BEGIN Material to process

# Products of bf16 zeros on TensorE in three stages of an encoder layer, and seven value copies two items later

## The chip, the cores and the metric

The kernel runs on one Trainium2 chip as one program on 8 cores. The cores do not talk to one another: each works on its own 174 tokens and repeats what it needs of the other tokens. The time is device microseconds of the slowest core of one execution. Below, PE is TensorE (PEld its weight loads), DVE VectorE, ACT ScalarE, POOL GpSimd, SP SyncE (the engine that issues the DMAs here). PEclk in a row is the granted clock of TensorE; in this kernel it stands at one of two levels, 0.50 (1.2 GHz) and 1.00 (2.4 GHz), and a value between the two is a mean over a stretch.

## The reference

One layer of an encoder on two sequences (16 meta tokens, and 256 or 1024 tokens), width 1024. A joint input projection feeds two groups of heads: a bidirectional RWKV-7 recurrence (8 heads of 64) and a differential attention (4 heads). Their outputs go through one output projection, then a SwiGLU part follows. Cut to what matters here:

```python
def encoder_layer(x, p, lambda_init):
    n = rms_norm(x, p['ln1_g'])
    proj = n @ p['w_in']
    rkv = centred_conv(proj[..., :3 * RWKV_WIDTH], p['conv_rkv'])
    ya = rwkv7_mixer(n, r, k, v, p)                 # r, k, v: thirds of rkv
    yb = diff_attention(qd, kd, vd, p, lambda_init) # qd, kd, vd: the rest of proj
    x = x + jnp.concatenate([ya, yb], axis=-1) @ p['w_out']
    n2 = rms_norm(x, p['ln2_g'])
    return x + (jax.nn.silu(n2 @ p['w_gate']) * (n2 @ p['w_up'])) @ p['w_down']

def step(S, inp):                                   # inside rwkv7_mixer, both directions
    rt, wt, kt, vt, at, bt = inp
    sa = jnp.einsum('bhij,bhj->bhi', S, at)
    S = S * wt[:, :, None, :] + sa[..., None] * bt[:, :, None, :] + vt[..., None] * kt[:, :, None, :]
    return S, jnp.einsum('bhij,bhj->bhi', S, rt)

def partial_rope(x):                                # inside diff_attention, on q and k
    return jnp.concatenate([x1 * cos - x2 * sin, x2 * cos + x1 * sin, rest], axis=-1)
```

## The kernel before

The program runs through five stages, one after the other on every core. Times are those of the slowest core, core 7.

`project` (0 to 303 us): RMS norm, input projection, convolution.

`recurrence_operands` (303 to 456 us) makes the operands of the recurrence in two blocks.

END Material to process

# [Task description]
Return each line from the records that includes the word "input".

# [Solution for this exercise]
One layer of an encoder on two sequences (16 meta tokens, and 256 or 1024 tokens), width 1024. A joint input projection feeds two groups of heads: a bidirectional RWKV-7 recurrence (8 heads of 64) and a differential attention (4 heads). Their outputs go through one output projection, then a SwiGLU part follows. Cut to what matters here:
`project` (0 to 303 us): RMS norm, input projection, convolution.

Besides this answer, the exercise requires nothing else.